**PROMPT:**
Please reproduce, exactly and with nothing else, every line from the one containing "pe.wait_ge(vec_ready, w.vec)" through the last line of the records below.

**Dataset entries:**

▶

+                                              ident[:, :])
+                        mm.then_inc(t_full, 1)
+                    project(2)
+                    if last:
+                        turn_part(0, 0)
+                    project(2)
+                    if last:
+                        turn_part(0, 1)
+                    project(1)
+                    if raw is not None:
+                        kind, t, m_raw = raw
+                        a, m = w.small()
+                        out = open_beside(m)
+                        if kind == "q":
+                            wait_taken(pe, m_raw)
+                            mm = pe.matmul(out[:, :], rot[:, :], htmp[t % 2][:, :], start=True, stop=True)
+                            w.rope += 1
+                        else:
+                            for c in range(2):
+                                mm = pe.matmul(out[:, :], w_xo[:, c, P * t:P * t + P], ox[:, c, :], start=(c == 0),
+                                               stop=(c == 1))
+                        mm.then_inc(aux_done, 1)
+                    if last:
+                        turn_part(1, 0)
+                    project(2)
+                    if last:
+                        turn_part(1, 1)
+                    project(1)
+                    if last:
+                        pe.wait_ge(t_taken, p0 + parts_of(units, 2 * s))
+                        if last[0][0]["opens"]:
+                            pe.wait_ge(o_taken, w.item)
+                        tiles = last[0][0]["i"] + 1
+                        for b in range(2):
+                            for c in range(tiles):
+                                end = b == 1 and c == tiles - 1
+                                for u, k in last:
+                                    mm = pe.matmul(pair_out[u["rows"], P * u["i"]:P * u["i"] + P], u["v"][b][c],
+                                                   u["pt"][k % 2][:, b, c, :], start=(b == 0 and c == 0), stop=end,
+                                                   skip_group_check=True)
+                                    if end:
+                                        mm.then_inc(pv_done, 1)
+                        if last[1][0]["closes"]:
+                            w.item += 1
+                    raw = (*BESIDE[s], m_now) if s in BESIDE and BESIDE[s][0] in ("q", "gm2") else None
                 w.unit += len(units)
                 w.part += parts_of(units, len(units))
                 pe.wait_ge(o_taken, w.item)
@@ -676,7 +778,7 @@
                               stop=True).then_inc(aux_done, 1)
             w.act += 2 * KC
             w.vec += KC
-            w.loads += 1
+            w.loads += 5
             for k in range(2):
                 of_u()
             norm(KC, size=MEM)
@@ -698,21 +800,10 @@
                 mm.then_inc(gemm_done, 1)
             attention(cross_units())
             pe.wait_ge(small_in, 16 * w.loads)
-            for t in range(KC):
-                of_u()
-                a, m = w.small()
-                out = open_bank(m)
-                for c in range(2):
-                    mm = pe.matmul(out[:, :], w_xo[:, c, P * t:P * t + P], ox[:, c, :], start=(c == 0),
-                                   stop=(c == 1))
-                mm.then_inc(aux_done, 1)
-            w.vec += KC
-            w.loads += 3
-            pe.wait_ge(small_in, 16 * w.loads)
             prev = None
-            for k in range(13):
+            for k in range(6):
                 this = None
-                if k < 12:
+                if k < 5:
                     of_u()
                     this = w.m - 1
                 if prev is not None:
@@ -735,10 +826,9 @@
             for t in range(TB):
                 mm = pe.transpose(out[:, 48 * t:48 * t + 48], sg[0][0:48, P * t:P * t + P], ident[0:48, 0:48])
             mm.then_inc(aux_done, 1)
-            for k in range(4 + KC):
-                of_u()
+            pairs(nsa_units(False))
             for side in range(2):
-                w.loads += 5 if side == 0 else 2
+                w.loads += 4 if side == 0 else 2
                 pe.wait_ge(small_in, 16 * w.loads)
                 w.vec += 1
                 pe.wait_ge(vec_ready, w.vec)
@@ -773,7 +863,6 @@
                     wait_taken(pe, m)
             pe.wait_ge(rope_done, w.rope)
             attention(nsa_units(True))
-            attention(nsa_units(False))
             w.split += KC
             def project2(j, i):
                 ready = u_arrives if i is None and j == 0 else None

◀

**WRITTEN REPLY:**
                 pe.wait_ge(vec_ready, w.vec)
@@ -773,7 +863,6 @@
                     wait_taken(pe, m)
             pe.wait_ge(rope_done, w.rope)
             attention(nsa_units(True))
-            attention(nsa_units(False))
             w.split += KC
             def project2(j, i):
                 ready = u_arrives if i is None and j == 0 else None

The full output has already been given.